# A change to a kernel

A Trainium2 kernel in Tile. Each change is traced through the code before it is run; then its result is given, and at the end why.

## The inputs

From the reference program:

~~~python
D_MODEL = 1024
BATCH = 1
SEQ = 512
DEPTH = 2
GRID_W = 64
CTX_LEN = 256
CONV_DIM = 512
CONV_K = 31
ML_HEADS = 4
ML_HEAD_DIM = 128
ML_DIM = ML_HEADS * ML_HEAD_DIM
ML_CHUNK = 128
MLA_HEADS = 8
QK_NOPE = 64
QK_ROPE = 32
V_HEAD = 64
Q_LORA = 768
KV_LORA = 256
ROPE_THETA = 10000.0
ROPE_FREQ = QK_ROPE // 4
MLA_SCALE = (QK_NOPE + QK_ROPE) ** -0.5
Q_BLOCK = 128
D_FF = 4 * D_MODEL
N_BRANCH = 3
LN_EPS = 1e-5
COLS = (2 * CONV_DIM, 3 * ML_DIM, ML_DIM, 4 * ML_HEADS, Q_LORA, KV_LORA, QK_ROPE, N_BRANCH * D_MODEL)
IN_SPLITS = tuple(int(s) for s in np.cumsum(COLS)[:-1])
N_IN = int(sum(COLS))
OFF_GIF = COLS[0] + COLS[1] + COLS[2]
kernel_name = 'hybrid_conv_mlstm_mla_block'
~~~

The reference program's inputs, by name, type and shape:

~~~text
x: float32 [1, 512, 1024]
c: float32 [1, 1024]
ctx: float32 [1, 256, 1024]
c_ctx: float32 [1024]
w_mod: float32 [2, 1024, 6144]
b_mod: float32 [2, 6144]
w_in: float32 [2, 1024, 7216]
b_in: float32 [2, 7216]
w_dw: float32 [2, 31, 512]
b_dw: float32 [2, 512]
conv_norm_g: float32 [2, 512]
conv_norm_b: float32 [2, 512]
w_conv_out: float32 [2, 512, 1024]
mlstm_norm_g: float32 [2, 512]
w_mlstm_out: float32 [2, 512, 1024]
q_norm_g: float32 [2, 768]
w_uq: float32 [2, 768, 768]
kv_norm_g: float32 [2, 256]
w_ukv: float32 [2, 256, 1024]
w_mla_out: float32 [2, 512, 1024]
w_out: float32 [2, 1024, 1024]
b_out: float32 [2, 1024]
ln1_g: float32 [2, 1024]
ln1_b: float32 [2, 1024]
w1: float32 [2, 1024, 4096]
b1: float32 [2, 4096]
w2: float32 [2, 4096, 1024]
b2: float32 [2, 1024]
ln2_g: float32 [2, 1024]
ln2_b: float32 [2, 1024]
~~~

════════════════

What the task asks: Copy the entries exactly as they appear.

Your solution:
# A change to a kernel

A Trainium2 kernel in Tile. Each change is traced through the code before it is run; then its result is given, and at the end why.

## The inputs

From the reference program:

~~~python
D_MODEL = 1024
BATCH = 1
SEQ = 512
DEPTH = 2
GRID_W = 64
CTX_LEN = 256
CONV_DIM = 512
CONV_K = 31
ML_HEADS = 4
ML_HEAD_DIM = 128
ML_DIM = ML_HEADS * ML_HEAD_DIM
ML_CHUNK = 128
MLA_HEADS = 8
QK_NOPE = 64
QK_ROPE = 32
V_HEAD = 64
Q_LORA = 768
KV_LORA = 256
ROPE_THETA = 10000.0
ROPE_FREQ = QK_ROPE // 4
MLA_SCALE = (QK_NOPE + QK_ROPE) ** -0.5
Q_BLOCK = 128
D_FF = 4 * D_MODEL
N_BRANCH = 3
LN_EPS = 1e-5
COLS = (2 * CONV_DIM, 3 * ML_DIM, ML_DIM, 4 * ML_HEADS, Q_LORA, KV_LORA, QK_ROPE, N_BRANCH * D_MODEL)
IN_SPLITS = tuple(int(s) for s in np.cumsum(COLS)[:-1])
N_IN = int(sum(COLS))
OFF_GIF = COLS[0] + COLS[1] + COLS[2]
kernel_name = 'hybrid_conv_mlstm_mla_block'
~~~

The reference program's inputs, by name, type and shape:

~~~text
x: float32 [1, 512, 1024]
c: float32 [1, 1024]
ctx: float32 [1, 256, 1024]
c_ctx: float32 [1024]
w_mod: float32 [2, 1024, 6144]
b_mod: float32 [2, 6144]
w_in: float32 [2, 1024, 7216]
b_in: float32 [2, 7216]
w_dw: float32 [2, 31, 512]
b_dw: float32 [2, 512]
conv_norm_g: float32 [2, 512]
conv_norm_b: float32 [2, 512]
w_conv_out: float32 [2, 512, 1024]
mlstm_norm_g: float32 [2, 512]
w_mlstm_out: float32 [2, 512, 1024]
q_norm_g: float32 [2, 768]
w_uq: float32 [2, 768, 768]
kv_norm_g: float32 [2, 256]
w_ukv: float32 [2, 256, 1024]
w_mla_out: float32 [2, 512, 1024]
w_out: float32 [2, 1024, 1024]
b_out: float32 [2, 1024]
ln1_g: float32 [2, 1024]
ln1_b: float32 [2, 1024]
w1: float32 [2, 1024, 4096]
b1: float32 [2, 4096]
w2: float32 [2, 4096, 1024]
b2: float32 [2, 1024]
ln2_g: float32 [2, 1024]
ln2_b: float32 [2, 1024]
~~~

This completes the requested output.